### YOUR TASK
Gather each line containing the string "finite" from these entries.

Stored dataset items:

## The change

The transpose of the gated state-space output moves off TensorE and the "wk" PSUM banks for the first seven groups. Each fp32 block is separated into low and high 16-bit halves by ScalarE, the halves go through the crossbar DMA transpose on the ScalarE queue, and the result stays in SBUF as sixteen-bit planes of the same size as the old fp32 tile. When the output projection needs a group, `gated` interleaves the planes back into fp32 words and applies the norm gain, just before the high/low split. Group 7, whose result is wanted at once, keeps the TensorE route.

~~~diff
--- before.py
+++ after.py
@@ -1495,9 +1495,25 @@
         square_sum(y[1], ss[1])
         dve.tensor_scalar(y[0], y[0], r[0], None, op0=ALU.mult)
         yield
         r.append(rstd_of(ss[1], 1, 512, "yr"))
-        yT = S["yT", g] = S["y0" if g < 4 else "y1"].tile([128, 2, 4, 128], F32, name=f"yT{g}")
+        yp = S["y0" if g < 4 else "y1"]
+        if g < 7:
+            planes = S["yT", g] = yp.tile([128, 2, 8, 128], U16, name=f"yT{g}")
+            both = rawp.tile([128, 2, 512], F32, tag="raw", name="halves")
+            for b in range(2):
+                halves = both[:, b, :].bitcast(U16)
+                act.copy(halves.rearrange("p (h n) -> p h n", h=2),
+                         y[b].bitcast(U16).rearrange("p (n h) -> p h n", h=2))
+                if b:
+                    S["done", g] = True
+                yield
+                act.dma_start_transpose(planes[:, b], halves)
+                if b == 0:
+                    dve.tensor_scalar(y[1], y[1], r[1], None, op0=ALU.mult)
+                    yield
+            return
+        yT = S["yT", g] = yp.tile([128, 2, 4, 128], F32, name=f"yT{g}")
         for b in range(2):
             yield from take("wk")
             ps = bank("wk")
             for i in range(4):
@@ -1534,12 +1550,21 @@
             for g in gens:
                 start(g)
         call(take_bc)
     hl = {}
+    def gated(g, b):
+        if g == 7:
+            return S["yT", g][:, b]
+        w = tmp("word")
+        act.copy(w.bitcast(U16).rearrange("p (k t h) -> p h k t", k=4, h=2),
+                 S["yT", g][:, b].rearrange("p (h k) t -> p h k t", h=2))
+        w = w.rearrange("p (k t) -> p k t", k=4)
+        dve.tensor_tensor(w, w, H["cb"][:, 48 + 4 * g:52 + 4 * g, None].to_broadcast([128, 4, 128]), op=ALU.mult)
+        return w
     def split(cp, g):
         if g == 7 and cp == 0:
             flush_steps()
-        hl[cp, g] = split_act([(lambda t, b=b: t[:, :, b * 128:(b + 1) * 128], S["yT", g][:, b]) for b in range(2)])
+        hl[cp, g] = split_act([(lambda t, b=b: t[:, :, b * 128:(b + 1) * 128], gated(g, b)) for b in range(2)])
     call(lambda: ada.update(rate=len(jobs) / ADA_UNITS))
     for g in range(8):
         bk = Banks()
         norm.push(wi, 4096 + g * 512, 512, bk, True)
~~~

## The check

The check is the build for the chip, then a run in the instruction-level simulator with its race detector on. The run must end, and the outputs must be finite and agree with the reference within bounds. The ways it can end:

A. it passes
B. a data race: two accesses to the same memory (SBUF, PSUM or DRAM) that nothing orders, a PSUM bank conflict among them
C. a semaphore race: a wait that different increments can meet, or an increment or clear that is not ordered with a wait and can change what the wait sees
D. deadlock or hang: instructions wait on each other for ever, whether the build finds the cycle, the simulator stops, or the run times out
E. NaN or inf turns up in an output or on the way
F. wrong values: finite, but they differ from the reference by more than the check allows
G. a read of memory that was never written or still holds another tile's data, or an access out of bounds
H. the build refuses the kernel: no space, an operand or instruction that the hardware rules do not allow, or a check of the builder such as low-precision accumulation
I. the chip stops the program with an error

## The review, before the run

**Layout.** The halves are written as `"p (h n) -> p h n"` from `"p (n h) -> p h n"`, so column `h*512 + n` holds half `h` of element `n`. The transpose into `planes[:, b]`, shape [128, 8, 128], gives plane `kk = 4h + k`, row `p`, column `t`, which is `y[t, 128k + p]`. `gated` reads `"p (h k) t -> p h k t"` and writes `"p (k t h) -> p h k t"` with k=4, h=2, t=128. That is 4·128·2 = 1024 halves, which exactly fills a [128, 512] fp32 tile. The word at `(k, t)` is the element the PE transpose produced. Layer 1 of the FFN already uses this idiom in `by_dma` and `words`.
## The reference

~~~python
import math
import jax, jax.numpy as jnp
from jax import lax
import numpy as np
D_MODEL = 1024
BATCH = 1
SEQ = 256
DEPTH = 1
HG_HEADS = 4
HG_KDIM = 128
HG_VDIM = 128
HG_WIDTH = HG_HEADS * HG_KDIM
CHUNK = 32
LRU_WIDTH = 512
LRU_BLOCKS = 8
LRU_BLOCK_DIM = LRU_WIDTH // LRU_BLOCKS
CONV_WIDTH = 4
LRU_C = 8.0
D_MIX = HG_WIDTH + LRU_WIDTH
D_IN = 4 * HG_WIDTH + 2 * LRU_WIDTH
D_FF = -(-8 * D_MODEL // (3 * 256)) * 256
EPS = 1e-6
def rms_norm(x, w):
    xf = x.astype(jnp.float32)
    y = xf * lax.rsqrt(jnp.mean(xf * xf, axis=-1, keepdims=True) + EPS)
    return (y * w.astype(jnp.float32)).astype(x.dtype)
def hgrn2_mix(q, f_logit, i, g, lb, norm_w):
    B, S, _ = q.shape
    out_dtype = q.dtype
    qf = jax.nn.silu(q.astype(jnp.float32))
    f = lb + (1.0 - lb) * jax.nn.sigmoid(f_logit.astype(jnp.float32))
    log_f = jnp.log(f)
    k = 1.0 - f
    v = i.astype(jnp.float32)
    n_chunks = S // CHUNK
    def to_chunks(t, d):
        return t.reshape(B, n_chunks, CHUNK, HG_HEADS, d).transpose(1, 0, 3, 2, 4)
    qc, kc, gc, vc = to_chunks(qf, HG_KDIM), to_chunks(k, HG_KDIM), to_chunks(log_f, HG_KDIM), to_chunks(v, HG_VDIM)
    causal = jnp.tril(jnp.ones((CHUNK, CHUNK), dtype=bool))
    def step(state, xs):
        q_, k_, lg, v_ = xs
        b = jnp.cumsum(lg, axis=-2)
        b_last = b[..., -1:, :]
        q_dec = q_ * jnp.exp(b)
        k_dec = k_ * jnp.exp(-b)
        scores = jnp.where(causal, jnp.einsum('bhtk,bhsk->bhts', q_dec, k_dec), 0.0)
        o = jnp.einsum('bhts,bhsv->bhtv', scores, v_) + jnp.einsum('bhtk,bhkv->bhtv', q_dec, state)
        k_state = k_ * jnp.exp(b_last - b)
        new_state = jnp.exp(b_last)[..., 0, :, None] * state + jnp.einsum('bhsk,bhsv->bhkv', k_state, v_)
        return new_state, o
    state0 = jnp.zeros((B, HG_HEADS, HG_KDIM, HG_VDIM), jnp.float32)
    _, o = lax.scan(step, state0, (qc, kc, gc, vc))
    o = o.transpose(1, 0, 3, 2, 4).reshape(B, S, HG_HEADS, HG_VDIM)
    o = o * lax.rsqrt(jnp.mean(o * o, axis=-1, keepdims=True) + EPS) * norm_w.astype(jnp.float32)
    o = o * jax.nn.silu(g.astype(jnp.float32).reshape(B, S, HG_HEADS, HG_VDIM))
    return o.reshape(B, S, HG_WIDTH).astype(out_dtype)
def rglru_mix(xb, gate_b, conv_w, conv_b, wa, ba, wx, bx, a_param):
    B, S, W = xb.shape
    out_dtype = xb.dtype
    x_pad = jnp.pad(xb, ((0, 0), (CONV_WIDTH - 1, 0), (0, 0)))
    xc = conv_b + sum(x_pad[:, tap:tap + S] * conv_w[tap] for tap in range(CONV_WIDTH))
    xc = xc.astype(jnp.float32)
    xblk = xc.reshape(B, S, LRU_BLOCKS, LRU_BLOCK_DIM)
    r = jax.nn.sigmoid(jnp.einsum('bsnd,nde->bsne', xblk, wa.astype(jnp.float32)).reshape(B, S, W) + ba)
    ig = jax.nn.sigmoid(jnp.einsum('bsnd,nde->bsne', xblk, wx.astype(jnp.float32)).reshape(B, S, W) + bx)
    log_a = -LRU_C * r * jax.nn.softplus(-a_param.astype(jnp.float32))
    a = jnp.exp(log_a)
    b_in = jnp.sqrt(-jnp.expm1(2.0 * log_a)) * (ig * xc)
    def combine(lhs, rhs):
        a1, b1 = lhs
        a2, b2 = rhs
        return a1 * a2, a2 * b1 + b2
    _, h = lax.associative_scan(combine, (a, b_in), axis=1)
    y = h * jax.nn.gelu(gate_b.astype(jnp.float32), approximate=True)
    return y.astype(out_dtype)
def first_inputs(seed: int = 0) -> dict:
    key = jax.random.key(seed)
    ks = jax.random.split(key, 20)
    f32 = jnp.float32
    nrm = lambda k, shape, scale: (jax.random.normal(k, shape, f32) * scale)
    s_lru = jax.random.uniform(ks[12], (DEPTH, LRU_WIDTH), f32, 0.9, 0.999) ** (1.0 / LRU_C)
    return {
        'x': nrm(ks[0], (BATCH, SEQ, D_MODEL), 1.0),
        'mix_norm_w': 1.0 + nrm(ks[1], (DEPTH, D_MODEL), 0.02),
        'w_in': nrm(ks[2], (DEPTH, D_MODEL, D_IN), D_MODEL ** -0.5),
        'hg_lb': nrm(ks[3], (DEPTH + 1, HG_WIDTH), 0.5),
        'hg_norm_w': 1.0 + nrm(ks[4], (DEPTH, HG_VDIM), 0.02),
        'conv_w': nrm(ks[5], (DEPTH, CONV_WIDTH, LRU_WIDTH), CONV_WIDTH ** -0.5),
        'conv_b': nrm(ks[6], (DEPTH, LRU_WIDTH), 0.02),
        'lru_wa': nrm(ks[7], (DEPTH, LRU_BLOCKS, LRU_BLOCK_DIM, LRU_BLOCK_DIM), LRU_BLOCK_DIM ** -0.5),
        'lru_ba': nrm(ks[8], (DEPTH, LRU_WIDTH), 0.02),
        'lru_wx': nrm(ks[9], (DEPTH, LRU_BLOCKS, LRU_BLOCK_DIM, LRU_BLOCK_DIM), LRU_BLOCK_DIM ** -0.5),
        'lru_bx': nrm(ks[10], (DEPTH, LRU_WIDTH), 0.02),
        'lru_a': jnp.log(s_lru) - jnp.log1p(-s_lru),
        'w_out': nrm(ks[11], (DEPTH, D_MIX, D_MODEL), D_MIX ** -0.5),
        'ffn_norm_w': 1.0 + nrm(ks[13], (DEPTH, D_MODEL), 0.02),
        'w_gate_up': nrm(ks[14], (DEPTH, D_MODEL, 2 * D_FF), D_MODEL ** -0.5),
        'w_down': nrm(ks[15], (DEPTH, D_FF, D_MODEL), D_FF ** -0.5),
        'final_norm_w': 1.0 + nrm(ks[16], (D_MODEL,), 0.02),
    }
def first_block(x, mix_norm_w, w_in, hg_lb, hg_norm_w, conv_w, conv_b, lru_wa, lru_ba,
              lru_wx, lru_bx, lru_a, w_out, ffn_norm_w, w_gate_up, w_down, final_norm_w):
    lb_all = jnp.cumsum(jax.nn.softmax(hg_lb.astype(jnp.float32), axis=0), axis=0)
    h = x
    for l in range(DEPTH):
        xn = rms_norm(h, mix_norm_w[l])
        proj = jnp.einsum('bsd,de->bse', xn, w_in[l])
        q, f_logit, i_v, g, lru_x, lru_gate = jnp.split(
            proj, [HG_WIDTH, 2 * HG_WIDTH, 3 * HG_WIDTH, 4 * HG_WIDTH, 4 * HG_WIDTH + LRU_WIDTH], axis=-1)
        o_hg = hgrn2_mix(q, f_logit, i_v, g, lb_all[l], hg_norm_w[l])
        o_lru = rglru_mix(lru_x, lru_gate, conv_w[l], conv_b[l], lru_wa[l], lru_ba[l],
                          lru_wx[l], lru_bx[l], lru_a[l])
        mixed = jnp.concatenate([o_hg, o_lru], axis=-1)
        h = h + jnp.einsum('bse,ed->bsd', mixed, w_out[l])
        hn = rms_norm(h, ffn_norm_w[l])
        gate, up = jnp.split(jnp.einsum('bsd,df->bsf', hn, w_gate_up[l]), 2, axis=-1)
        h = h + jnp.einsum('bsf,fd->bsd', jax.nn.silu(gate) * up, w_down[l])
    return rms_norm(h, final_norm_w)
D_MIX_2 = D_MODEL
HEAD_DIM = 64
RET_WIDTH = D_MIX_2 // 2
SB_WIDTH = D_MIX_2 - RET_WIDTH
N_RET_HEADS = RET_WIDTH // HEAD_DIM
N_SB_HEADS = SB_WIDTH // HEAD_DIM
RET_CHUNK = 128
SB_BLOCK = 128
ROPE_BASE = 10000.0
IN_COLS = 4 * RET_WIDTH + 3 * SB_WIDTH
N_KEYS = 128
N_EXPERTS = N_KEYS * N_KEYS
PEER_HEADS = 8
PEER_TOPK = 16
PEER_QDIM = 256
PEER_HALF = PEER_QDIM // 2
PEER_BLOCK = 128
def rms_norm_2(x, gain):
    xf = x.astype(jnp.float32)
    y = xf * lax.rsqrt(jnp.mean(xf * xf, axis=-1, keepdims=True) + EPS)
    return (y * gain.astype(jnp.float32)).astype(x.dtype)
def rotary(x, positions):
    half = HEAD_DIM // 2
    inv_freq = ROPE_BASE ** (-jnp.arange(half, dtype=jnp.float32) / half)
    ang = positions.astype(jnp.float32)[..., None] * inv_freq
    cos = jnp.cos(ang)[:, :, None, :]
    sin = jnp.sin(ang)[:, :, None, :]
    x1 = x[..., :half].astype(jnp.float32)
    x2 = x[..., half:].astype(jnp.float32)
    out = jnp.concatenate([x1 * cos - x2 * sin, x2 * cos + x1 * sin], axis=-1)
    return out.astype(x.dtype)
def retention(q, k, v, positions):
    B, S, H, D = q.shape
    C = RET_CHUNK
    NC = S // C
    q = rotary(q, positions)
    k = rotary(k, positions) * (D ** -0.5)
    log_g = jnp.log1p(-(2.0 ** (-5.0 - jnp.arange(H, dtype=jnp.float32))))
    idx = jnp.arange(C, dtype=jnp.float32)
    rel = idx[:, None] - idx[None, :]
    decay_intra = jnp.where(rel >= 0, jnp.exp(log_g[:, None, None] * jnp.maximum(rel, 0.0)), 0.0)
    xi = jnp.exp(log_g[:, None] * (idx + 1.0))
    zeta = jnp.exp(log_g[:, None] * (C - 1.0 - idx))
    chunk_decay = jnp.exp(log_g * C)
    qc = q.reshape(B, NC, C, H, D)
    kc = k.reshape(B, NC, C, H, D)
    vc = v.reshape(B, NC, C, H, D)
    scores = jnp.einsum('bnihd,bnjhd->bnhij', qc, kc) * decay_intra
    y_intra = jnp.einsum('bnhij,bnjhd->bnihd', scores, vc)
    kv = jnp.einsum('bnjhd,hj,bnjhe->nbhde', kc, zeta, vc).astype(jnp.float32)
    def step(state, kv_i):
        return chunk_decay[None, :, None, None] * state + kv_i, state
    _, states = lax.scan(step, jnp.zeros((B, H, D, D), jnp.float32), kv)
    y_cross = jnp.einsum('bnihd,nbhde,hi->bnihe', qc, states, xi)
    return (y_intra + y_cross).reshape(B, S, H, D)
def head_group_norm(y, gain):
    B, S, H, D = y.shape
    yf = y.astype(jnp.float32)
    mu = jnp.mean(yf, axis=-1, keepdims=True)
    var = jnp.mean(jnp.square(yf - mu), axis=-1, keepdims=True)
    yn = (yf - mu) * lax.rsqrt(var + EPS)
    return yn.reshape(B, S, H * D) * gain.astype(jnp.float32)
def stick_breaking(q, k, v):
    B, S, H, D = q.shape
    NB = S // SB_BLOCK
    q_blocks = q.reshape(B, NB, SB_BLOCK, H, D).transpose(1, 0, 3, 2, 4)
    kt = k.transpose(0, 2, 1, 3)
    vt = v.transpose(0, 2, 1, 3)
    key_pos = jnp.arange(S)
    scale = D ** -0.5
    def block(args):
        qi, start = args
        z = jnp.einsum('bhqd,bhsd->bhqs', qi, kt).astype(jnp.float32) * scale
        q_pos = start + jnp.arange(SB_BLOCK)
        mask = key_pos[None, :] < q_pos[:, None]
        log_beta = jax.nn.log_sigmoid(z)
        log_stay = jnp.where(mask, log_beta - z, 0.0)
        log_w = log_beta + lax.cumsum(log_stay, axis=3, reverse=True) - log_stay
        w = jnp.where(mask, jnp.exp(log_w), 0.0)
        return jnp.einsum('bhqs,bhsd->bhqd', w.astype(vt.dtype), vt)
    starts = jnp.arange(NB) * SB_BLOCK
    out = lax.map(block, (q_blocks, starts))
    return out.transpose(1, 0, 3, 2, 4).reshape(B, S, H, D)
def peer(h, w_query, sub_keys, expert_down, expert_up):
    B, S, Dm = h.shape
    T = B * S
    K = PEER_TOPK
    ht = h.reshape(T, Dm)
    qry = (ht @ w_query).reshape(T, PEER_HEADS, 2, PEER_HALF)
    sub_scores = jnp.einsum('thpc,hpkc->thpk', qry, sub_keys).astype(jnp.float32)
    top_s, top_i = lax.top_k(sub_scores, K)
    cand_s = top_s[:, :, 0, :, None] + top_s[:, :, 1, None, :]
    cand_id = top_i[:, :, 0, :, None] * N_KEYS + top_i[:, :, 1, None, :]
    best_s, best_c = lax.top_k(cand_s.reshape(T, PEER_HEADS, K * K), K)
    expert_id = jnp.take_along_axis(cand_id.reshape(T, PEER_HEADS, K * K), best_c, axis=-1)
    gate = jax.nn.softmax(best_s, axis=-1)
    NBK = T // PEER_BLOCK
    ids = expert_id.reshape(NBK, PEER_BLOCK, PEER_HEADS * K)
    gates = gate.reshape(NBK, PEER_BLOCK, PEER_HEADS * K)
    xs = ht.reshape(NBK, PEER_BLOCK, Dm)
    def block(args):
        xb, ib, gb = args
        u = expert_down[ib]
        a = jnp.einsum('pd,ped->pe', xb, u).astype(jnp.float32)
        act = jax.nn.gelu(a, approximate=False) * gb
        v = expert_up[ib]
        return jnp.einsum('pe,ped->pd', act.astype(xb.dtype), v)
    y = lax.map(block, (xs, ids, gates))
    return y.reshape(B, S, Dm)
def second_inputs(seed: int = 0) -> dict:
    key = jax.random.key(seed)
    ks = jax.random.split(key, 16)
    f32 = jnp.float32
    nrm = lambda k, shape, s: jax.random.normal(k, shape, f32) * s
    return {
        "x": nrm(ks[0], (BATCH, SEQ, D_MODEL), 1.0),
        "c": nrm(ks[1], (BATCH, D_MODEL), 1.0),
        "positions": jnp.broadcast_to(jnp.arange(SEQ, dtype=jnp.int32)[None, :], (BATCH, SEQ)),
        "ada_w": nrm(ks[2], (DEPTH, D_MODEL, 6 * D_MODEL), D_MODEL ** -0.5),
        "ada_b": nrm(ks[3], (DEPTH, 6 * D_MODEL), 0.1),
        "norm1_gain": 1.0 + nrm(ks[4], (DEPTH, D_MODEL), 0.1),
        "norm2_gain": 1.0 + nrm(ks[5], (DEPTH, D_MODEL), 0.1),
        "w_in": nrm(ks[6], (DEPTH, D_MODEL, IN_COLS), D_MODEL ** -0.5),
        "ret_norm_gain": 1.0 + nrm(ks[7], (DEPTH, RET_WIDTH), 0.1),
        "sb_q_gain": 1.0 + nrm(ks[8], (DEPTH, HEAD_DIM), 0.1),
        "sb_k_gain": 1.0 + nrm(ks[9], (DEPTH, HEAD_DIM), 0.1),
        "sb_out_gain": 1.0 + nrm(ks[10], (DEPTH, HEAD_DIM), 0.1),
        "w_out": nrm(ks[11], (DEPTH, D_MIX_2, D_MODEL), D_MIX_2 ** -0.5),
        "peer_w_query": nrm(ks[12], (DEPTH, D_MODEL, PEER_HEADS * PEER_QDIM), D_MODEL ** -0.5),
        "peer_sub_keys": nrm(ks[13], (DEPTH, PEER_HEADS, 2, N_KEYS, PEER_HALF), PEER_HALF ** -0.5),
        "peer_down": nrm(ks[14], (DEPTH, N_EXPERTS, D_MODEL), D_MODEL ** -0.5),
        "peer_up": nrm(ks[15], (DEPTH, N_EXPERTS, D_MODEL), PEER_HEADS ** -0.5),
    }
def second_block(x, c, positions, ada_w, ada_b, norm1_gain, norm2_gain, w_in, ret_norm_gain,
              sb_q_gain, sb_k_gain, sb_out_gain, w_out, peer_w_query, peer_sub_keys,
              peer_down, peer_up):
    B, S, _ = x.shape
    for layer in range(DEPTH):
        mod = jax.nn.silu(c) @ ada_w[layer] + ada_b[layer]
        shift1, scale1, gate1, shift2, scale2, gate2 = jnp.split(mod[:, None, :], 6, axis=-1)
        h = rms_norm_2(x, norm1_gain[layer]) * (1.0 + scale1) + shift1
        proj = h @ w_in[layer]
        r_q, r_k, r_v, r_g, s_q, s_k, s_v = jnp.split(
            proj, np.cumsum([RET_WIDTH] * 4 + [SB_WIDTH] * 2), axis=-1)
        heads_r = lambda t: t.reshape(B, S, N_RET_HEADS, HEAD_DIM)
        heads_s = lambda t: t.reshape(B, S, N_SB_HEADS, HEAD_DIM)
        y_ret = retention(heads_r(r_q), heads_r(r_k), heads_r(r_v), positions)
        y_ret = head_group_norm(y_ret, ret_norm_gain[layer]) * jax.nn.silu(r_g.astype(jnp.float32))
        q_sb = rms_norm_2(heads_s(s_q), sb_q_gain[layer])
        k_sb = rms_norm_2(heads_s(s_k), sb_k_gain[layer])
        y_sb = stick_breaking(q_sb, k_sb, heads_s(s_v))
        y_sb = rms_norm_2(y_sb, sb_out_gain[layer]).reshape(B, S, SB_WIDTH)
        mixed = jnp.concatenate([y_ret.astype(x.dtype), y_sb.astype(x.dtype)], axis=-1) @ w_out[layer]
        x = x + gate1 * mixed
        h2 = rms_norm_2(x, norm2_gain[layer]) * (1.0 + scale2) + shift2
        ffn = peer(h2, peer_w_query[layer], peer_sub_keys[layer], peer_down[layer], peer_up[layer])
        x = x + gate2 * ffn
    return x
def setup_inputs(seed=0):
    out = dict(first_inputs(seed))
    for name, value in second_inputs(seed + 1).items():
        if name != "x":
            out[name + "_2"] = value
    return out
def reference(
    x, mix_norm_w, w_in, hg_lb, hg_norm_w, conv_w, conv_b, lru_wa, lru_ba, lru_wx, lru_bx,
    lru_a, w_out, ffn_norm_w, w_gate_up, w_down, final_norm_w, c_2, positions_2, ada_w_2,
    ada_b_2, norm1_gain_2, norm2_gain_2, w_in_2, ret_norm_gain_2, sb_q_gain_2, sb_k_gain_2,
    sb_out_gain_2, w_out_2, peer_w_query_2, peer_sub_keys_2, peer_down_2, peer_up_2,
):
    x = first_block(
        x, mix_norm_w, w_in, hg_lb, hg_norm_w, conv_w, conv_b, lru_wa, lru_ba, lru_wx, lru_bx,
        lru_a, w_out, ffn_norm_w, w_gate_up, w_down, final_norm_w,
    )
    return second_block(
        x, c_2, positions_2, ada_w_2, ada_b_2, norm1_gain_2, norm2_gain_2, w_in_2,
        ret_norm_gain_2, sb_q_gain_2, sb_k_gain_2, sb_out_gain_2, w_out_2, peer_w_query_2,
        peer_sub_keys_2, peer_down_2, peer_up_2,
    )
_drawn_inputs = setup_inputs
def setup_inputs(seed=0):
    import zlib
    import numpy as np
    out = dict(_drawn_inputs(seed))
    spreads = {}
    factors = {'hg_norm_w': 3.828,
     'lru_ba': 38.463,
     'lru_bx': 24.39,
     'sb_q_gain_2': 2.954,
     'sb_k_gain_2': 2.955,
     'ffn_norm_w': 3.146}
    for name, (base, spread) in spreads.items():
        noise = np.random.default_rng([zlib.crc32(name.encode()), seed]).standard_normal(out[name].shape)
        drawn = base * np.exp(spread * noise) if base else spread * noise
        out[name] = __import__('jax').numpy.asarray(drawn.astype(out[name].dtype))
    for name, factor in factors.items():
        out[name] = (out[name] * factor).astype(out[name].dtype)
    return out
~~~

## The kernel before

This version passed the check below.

### EXERCISE SOLUTION
The check is the build for the chip, then a run in the instruction-level simulator with its race detector on. The run must end, and the outputs must be finite and agree with the reference within bounds. The ways it can end:
F. wrong values: finite, but they differ from the reference by more than the check allows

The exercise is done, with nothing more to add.